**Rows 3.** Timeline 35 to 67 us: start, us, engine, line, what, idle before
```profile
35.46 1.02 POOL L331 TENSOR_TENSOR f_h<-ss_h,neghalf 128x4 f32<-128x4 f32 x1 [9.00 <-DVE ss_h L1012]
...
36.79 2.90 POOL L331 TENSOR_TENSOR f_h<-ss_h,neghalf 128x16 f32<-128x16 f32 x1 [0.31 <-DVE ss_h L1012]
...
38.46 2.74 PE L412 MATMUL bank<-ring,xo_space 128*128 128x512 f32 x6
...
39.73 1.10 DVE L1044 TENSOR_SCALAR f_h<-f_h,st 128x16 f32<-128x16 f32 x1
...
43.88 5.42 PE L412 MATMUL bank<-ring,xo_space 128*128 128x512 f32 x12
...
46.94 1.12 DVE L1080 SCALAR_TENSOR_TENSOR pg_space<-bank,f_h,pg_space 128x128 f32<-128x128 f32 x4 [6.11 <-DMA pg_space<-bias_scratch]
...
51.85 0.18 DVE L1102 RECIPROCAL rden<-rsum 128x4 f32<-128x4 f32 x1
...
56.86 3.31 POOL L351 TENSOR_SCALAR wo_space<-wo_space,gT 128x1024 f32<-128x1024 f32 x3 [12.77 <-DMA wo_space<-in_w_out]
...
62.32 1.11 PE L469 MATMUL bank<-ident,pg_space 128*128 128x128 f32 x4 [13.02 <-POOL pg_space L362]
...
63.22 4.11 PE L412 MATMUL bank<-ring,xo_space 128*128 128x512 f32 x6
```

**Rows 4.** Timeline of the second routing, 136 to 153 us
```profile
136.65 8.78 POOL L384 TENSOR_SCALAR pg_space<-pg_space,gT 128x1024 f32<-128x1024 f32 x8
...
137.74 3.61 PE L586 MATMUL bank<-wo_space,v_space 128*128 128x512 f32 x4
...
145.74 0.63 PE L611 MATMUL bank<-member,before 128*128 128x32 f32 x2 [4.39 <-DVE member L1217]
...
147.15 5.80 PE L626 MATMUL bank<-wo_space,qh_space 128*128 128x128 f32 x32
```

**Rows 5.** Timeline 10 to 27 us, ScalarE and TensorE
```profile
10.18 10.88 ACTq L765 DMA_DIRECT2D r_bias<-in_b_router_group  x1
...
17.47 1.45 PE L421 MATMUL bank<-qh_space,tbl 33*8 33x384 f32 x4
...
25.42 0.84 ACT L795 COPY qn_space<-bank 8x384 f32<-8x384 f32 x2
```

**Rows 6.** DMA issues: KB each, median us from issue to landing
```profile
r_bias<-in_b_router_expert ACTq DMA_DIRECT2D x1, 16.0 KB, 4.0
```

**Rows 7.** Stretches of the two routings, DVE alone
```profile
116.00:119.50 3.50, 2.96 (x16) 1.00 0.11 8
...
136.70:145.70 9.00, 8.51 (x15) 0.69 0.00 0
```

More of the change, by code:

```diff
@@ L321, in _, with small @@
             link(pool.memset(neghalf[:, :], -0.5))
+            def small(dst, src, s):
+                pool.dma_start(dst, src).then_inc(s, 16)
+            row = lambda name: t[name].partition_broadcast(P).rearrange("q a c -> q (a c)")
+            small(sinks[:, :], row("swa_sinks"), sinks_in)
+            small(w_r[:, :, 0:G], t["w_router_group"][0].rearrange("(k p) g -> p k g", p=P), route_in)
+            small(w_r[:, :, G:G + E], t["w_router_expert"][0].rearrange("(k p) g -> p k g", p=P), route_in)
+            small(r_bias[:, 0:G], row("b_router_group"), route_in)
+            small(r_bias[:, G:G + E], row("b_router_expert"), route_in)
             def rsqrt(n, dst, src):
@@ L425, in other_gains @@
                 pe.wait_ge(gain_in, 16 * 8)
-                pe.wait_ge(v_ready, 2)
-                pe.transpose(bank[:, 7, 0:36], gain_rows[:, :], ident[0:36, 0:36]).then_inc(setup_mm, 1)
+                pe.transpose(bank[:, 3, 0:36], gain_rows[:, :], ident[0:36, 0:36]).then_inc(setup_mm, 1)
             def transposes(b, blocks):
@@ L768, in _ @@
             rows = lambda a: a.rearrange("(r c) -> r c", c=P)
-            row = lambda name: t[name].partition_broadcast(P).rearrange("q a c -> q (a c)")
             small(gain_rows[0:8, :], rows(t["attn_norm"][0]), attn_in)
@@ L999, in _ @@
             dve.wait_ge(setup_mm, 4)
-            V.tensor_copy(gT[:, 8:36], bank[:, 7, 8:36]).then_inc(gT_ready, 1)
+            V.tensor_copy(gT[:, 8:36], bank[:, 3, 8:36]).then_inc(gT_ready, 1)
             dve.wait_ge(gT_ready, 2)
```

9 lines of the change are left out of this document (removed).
▬▬▬▬▬▬
▶ **Prompt**:
Type out the entries exactly as they appear above.

▶ **Task solution**:
**Rows 3.** Timeline 35 to 67 us: start, us, engine, line, what, idle before
```profile
35.46 1.02 POOL L331 TENSOR_TENSOR f_h<-ss_h,neghalf 128x4 f32<-128x4 f32 x1 [9.00 <-DVE ss_h L1012]
...
36.79 2.90 POOL L331 TENSOR_TENSOR f_h<-ss_h,neghalf 128x16 f32<-128x16 f32 x1 [0.31 <-DVE ss_h L1012]
...
38.46 2.74 PE L412 MATMUL bank<-ring,xo_space 128*128 128x512 f32 x6
...
39.73 1.10 DVE L1044 TENSOR_SCALAR f_h<-f_h,st 128x16 f32<-128x16 f32 x1
...
43.88 5.42 PE L412 MATMUL bank<-ring,xo_space 128*128 128x512 f32 x12
...
46.94 1.12 DVE L1080 SCALAR_TENSOR_TENSOR pg_space<-bank,f_h,pg_space 128x128 f32<-128x128 f32 x4 [6.11 <-DMA pg_space<-bias_scratch]
...
51.85 0.18 DVE L1102 RECIPROCAL rden<-rsum 128x4 f32<-128x4 f32 x1
...
56.86 3.31 POOL L351 TENSOR_SCALAR wo_space<-wo_space,gT 128x1024 f32<-128x1024 f32 x3 [12.77 <-DMA wo_space<-in_w_out]
...
62.32 1.11 PE L469 MATMUL bank<-ident,pg_space 128*128 128x128 f32 x4 [13.02 <-POOL pg_space L362]
...
63.22 4.11 PE L412 MATMUL bank<-ring,xo_space 128*128 128x512 f32 x6
```

**Rows 4.** Timeline of the second routing, 136 to 153 us
```profile
136.65 8.78 POOL L384 TENSOR_SCALAR pg_space<-pg_space,gT 128x1024 f32<-128x1024 f32 x8
...
137.74 3.61 PE L586 MATMUL bank<-wo_space,v_space 128*128 128x512 f32 x4
...
145.74 0.63 PE L611 MATMUL bank<-member,before 128*128 128x32 f32 x2 [4.39 <-DVE member L1217]
...
147.15 5.80 PE L626 MATMUL bank<-wo_space,qh_space 128*128 128x128 f32 x32
```

**Rows 5.** Timeline 10 to 27 us, ScalarE and TensorE
```profile
10.18 10.88 ACTq L765 DMA_DIRECT2D r_bias<-in_b_router_group  x1
...
17.47 1.45 PE L421 MATMUL bank<-qh_space,tbl 33*8 33x384 f32 x4
...
25.42 0.84 ACT L795 COPY qn_space<-bank 8x384 f32<-8x384 f32 x2
```

**Rows 6.** DMA issues: KB each, median us from issue to landing
```profile
r_bias<-in_b_router_expert ACTq DMA_DIRECT2D x1, 16.0 KB, 4.0
```

**Rows 7.** Stretches of the two routings, DVE alone
```profile
116.00:119.50 3.50, 2.96 (x16) 1.00 0.11 8
...
136.70:145.70 9.00, 8.51 (x15) 0.69 0.00 0
```

More of the change, by code:

```diff
@@ L321, in _, with small @@
             link(pool.memset(neghalf[:, :], -0.5))
+            def small(dst, src, s):
+                pool.dma_start(dst, src).then_inc(s, 16)
+            row = lambda name: t[name].partition_broadcast(P).rearrange("q a c -> q (a c)")
+            small(sinks[:, :], row("swa_sinks"), sinks_in)
+            small(w_r[:, :, 0:G], t["w_router_group"][0].rearrange("(k p) g -> p k g", p=P), route_in)
+            small(w_r[:, :, G:G + E], t["w_router_expert"][0].rearrange("(k p) g -> p k g", p=P), route_in)
+            small(r_bias[:, 0:G], row("b_router_group"), route_in)
+            small(r_bias[:, G:G + E], row("b_router_expert"), route_in)
             def rsqrt(n, dst, src):
@@ L425, in other_gains @@
                 pe.wait_ge(gain_in, 16 * 8)
-                pe.wait_ge(v_ready, 2)
-                pe.transpose(bank[:, 7, 0:36], gain_rows[:, :], ident[0:36, 0:36]).then_inc(setup_mm, 1)
+                pe.transpose(bank[:, 3, 0:36], gain_rows[:, :], ident[0:36, 0:36]).then_inc(setup_mm, 1)
             def transposes(b, blocks):
@@ L768, in _ @@
             rows = lambda a: a.rearrange("(r c) -> r c", c=P)
-            row = lambda name: t[name].partition_broadcast(P).rearrange("q a c -> q (a c)")
             small(gain_rows[0:8, :], rows(t["attn_norm"][0]), attn_in)
@@ L999, in _ @@
             dve.wait_ge(setup_mm, 4)
-            V.tensor_copy(gT[:, 8:36], bank[:, 7, 8:36]).then_inc(gT_ready, 1)
+            V.tensor_copy(gT[:, 8:36], bank[:, 3, 8:36]).then_inc(gT_ready, 1)
             dve.wait_ge(gT_ready, 2)
```

9 lines of the change are left out of this document (removed).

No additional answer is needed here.